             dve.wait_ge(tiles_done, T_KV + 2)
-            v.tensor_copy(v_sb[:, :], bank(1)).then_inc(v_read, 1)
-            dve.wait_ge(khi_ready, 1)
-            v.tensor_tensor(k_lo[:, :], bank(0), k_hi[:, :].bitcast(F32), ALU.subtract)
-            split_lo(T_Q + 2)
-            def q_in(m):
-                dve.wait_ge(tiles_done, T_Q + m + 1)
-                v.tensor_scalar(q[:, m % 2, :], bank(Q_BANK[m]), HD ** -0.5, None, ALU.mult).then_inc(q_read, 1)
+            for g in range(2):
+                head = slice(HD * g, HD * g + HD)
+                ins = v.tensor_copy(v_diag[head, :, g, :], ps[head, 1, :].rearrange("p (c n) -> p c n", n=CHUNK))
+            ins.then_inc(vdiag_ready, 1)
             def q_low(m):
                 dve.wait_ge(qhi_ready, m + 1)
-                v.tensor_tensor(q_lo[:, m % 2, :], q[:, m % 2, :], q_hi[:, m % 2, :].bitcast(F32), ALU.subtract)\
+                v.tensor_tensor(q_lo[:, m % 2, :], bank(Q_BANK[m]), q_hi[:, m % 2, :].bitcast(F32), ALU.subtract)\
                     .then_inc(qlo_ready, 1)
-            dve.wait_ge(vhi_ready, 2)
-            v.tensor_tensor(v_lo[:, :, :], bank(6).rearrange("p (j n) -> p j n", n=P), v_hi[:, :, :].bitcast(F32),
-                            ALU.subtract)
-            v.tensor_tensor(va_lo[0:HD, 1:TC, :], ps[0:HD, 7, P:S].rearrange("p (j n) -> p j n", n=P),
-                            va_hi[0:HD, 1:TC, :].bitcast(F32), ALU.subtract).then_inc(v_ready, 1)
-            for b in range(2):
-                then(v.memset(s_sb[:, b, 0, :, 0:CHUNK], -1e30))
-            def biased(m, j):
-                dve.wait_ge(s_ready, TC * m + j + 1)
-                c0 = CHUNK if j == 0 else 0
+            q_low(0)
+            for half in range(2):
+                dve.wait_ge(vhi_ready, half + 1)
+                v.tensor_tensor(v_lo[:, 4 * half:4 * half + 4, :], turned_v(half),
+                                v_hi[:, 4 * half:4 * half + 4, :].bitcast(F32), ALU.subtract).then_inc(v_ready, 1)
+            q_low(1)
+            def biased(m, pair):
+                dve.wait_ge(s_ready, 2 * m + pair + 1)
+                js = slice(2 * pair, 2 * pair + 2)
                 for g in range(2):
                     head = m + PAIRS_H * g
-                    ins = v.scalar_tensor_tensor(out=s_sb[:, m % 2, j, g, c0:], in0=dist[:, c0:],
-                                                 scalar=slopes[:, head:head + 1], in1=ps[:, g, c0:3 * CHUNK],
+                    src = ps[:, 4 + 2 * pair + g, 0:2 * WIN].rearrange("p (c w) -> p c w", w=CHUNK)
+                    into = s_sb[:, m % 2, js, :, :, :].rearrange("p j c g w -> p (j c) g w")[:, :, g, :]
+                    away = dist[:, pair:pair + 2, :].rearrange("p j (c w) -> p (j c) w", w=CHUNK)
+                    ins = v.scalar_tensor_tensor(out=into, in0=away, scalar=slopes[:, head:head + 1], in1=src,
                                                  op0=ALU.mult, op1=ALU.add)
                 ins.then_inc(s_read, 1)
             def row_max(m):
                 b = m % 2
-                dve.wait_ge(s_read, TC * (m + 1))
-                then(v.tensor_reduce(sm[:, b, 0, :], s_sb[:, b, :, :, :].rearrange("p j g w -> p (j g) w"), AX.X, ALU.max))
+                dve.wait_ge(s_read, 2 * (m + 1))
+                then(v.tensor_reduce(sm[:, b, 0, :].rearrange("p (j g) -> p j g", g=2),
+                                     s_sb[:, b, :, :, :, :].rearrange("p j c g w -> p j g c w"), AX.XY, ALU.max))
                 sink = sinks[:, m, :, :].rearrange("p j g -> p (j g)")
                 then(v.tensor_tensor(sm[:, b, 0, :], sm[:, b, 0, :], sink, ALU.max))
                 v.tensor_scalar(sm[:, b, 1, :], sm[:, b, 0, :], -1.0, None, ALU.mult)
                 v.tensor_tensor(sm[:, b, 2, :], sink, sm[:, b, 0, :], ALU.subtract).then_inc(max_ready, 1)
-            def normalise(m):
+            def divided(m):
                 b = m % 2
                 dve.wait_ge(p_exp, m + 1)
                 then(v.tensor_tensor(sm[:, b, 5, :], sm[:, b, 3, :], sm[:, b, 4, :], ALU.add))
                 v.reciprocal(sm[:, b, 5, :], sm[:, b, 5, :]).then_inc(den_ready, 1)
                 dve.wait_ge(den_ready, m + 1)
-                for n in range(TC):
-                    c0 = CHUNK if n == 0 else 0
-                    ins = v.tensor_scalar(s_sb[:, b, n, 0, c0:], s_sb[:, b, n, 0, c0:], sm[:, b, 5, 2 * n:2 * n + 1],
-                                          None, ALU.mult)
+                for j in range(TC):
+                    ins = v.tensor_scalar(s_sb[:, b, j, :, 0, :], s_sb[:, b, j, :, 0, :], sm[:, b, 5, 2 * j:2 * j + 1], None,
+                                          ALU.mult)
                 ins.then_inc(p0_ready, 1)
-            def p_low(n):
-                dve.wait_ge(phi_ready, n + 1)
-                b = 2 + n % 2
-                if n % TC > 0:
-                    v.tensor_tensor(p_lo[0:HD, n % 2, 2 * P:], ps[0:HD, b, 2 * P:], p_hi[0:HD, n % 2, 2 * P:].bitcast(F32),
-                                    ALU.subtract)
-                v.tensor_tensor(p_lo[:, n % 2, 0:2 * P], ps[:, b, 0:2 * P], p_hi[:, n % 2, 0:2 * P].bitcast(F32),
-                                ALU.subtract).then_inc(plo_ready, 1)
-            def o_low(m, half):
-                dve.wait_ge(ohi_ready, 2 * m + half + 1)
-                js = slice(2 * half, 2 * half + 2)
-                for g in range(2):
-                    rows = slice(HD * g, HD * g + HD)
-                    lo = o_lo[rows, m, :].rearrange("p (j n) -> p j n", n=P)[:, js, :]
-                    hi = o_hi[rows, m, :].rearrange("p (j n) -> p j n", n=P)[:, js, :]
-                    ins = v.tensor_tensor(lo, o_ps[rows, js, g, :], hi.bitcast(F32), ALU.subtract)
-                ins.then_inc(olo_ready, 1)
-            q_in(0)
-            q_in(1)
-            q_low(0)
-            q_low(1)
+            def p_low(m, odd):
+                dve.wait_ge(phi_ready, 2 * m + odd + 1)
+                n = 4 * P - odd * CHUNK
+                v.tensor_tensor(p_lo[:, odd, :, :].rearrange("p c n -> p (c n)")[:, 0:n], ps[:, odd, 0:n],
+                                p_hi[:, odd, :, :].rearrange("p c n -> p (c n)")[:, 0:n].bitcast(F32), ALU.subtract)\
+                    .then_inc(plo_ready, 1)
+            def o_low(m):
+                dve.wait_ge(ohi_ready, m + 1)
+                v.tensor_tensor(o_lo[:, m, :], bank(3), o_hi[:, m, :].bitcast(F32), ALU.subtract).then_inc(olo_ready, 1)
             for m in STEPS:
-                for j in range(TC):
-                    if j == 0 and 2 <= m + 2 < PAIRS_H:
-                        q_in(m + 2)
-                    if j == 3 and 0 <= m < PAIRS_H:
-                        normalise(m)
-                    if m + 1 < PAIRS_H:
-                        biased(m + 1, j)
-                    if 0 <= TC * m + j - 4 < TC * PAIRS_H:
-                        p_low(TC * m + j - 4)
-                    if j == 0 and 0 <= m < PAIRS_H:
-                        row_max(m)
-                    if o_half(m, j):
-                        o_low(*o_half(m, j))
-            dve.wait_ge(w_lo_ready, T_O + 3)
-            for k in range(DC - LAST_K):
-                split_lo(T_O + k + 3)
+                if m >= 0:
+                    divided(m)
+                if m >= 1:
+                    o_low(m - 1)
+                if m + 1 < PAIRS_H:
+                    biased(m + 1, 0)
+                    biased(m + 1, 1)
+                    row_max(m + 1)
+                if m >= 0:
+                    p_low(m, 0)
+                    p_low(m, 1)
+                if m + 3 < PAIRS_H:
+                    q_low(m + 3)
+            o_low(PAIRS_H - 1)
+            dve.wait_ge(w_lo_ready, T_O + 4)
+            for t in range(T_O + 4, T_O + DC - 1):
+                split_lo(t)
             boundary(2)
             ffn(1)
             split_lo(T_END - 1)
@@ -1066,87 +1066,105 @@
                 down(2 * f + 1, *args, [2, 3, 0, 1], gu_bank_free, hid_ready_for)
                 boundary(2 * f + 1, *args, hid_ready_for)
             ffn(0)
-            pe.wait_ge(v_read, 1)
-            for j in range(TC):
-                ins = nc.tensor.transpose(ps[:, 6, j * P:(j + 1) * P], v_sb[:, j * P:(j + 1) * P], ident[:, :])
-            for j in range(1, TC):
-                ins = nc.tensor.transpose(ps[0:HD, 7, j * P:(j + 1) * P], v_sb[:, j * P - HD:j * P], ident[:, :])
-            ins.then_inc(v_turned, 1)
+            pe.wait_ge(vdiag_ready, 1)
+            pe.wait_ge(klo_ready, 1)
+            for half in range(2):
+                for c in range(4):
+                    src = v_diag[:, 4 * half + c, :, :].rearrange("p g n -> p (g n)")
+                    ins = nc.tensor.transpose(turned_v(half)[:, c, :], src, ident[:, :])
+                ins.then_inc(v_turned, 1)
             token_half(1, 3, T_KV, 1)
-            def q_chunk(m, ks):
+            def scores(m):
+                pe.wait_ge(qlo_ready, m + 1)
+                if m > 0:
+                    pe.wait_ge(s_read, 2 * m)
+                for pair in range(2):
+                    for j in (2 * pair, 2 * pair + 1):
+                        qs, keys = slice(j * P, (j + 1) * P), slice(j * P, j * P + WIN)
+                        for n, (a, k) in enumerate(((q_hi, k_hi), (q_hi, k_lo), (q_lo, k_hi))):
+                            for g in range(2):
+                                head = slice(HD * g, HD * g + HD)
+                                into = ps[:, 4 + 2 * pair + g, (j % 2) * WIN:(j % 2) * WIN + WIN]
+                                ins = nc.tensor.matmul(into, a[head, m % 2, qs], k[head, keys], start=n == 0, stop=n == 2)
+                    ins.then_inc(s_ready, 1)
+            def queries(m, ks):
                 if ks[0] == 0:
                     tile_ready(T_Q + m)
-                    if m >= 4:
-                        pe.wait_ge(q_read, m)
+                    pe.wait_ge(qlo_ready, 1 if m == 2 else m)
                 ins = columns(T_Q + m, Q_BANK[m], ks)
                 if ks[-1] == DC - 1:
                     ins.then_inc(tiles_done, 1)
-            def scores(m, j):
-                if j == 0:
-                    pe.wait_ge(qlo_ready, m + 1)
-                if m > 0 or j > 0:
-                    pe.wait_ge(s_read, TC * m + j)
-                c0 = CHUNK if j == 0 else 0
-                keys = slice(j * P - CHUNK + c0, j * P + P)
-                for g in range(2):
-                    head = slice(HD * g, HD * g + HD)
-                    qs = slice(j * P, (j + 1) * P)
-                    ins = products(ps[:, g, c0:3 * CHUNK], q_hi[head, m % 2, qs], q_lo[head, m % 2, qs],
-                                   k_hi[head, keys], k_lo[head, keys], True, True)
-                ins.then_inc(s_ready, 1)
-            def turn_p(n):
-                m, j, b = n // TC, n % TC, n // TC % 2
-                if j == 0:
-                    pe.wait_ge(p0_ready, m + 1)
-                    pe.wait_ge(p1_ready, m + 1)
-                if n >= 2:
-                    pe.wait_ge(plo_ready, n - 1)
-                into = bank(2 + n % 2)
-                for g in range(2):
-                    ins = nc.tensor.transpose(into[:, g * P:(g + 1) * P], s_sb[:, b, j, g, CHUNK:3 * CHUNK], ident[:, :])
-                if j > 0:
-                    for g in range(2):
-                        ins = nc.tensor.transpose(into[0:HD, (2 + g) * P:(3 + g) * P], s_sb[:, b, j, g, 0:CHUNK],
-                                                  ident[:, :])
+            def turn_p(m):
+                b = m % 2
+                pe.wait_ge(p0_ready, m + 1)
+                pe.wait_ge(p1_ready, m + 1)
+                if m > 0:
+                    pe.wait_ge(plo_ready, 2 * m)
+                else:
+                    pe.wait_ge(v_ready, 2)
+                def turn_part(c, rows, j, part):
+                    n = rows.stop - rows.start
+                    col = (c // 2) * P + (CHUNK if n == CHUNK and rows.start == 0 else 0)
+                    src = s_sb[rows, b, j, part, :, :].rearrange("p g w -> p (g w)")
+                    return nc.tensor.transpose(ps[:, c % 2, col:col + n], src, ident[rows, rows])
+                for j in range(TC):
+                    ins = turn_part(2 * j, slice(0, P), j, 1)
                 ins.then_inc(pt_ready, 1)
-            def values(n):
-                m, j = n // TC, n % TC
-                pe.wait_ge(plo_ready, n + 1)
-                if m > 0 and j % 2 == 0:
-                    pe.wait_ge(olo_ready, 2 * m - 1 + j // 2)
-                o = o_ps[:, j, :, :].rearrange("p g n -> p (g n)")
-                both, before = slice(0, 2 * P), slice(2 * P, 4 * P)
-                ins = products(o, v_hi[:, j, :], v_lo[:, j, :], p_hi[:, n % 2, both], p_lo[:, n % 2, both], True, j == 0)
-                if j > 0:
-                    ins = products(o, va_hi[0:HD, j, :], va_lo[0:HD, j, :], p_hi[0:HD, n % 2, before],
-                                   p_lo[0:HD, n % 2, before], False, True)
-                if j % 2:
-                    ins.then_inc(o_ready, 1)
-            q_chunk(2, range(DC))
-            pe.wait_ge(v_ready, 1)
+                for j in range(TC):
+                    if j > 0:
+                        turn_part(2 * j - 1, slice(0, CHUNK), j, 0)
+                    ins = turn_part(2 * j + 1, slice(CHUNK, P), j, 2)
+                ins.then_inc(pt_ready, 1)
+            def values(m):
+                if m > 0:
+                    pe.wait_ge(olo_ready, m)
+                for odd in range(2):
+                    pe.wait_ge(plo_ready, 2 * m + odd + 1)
##############################
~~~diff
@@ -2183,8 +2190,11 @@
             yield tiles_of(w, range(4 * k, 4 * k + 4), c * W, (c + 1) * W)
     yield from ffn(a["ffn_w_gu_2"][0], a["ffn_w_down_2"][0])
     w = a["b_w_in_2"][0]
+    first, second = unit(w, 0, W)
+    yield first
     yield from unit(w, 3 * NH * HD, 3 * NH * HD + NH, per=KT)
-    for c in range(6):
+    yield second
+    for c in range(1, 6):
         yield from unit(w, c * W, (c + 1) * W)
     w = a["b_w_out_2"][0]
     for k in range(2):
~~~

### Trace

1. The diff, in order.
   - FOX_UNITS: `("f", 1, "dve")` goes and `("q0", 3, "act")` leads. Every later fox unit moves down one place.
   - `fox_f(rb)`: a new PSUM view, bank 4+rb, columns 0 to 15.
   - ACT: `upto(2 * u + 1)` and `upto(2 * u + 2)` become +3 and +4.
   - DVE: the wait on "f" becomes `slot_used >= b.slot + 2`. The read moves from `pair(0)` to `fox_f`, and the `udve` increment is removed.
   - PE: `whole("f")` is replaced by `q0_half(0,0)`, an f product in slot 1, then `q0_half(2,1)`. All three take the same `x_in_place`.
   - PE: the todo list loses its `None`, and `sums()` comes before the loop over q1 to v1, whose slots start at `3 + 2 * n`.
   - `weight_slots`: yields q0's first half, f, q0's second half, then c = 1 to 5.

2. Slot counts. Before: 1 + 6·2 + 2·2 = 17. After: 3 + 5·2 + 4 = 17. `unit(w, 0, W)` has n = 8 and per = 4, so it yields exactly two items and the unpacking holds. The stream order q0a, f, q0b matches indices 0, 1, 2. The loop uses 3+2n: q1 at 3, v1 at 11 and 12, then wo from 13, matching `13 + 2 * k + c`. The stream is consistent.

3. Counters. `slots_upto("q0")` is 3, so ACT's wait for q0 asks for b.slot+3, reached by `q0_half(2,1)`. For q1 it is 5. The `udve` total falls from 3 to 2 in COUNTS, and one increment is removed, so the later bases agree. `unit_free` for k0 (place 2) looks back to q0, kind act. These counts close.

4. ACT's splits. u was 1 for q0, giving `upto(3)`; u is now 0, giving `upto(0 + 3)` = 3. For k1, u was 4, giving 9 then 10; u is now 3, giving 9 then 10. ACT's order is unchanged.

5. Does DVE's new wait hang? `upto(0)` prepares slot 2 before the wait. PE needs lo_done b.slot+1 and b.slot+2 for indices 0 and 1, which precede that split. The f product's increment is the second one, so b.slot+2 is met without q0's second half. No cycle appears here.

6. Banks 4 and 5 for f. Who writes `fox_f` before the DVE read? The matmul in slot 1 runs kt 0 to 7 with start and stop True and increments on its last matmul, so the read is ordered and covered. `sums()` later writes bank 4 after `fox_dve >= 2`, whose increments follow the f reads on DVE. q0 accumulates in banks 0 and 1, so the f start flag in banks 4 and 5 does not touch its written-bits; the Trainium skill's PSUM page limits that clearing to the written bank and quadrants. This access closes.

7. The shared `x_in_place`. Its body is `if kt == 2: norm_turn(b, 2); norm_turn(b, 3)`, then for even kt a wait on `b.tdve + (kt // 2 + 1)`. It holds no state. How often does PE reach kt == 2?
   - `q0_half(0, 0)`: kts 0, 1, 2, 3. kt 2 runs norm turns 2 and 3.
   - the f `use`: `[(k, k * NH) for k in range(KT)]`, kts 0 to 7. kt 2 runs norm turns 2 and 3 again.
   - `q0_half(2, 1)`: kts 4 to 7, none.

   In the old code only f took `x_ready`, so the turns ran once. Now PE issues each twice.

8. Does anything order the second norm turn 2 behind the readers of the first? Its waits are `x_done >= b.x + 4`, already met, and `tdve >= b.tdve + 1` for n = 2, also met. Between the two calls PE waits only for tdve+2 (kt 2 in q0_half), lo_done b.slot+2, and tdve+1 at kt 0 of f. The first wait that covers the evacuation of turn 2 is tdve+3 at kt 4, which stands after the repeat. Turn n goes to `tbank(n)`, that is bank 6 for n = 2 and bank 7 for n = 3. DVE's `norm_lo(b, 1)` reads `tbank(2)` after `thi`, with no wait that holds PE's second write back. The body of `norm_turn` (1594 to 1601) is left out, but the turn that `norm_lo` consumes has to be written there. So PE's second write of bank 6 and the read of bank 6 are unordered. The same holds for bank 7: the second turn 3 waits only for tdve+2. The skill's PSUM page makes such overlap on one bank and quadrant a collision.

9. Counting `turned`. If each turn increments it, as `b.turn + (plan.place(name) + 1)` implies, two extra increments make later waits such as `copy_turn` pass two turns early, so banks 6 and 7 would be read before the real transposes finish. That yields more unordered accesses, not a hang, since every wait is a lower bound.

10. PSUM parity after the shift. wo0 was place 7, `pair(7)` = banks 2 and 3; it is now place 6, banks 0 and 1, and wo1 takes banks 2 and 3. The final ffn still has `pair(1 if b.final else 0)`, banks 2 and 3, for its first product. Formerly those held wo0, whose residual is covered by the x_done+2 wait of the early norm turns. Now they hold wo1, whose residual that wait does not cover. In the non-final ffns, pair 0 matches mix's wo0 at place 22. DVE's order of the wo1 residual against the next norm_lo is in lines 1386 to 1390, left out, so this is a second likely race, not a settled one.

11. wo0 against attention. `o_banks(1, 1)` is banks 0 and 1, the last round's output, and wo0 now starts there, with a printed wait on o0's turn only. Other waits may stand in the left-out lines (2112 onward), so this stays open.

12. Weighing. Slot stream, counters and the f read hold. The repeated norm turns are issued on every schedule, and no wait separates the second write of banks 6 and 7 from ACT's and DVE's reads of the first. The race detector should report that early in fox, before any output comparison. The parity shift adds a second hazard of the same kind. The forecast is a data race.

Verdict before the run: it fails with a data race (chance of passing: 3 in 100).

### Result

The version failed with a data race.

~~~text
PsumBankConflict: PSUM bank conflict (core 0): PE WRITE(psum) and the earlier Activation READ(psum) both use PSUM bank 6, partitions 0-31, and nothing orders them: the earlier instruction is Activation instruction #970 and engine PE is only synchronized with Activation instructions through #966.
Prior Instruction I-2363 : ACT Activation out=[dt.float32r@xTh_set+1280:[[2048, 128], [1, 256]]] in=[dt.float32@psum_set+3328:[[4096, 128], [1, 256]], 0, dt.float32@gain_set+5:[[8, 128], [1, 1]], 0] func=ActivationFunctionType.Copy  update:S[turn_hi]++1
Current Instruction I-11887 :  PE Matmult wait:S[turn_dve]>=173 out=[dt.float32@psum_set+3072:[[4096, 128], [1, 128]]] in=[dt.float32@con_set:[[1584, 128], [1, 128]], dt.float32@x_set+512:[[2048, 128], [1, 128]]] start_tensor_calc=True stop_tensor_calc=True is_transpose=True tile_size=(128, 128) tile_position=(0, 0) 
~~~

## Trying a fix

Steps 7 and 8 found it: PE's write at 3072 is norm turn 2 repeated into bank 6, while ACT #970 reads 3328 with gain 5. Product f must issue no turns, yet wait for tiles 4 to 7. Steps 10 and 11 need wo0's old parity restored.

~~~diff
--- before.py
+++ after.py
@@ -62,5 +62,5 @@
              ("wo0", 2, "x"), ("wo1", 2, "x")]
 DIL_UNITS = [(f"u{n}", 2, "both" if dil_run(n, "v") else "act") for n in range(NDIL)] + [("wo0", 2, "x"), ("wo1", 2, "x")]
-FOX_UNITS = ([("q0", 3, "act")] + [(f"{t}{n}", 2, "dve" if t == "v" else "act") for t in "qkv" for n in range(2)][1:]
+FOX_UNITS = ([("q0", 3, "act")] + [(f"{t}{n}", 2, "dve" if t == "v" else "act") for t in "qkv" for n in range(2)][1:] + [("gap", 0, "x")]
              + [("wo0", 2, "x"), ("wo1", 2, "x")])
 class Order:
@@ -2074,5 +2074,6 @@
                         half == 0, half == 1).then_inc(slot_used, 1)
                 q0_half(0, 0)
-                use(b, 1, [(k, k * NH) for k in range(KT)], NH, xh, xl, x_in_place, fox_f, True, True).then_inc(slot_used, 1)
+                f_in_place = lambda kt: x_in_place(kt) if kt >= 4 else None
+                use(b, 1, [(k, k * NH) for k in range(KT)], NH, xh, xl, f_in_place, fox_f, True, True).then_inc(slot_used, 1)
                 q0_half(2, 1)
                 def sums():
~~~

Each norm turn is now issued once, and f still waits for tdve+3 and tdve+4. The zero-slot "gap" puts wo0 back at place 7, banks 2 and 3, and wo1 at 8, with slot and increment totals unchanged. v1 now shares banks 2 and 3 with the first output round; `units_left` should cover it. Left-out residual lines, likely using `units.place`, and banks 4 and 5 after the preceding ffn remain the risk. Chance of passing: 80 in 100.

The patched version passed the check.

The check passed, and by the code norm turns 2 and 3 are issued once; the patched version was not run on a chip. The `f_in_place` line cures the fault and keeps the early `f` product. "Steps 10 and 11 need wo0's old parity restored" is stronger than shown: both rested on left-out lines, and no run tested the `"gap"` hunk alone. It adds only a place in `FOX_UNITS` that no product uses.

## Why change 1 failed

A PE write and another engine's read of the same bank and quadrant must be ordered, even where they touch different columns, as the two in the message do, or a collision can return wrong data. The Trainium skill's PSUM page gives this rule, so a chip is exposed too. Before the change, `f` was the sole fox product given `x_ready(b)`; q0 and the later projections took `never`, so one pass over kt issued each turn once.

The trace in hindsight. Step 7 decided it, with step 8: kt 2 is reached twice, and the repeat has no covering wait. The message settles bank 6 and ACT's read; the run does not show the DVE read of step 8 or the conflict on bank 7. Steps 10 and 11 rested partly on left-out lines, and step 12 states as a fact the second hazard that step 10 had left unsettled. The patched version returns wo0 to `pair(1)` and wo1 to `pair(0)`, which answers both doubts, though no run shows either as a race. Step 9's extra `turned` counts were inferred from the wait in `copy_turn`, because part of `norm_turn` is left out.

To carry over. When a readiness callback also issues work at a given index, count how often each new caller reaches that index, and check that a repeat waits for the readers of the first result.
##############################
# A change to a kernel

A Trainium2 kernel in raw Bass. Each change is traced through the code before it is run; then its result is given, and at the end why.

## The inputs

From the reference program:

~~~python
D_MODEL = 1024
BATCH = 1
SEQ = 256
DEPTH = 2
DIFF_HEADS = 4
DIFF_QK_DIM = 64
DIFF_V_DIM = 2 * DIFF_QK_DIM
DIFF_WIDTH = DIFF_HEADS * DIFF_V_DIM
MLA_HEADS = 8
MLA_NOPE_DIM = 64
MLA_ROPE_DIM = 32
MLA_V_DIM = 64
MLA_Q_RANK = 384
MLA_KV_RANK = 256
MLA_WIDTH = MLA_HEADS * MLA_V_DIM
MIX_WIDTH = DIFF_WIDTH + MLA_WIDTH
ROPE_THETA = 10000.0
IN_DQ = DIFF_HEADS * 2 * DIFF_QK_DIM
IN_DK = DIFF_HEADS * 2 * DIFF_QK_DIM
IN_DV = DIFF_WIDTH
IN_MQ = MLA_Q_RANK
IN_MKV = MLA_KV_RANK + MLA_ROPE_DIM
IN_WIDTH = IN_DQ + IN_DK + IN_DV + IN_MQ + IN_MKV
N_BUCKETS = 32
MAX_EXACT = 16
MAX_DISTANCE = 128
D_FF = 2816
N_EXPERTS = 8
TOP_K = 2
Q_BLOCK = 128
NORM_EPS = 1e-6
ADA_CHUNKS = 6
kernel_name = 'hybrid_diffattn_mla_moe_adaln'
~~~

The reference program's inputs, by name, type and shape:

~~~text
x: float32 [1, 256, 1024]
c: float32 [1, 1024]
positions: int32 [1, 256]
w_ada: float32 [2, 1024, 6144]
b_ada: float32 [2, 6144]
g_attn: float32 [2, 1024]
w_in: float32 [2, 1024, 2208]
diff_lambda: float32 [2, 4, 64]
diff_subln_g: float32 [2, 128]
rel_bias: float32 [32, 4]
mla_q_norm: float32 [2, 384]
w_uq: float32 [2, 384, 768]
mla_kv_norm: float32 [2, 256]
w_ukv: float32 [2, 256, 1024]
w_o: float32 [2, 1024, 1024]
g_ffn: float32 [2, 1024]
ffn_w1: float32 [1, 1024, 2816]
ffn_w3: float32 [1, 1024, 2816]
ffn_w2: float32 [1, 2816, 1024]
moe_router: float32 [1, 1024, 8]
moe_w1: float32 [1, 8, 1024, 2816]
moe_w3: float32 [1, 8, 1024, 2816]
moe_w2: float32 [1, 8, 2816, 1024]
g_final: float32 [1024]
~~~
##############################
Return, unchanged, the run of lines above that opens with the line containing "PsumBankConflict: PSUM bank" and closes with the line containing "Current Instruction I-11887". Include both.

**REPLY TO THE EXERCISE:**
PsumBankConflict: PSUM bank conflict (core 0): PE WRITE(psum) and the earlier Activation READ(psum) both use PSUM bank 6, partitions 0-31, and nothing orders them: the earlier instruction is Activation instruction #970 and engine PE is only synchronized with Activation instructions through #966.
Prior Instruction I-2363 : ACT Activation out=[dt.float32r@xTh_set+1280:[[2048, 128], [1, 256]]] in=[dt.float32@psum_set+3328:[[4096, 128], [1, 256]], 0, dt.float32@gain_set+5:[[8, 128], [1, 1]], 0] func=ActivationFunctionType.Copy  update:S[turn_hi]++1
Current Instruction I-11887 :  PE Matmult wait:S[turn_dve]>=173 out=[dt.float32@psum_set+3072:[[4096, 128], [1, 128]]] in=[dt.float32@con_set:[[1584, 128], [1, 128]], dt.float32@x_set+512:[[2048, 128], [1, 128]]] start_tensor_calc=True stop_tensor_calc=True is_transpose=True tile_size=(128, 128) tile_position=(0, 0) 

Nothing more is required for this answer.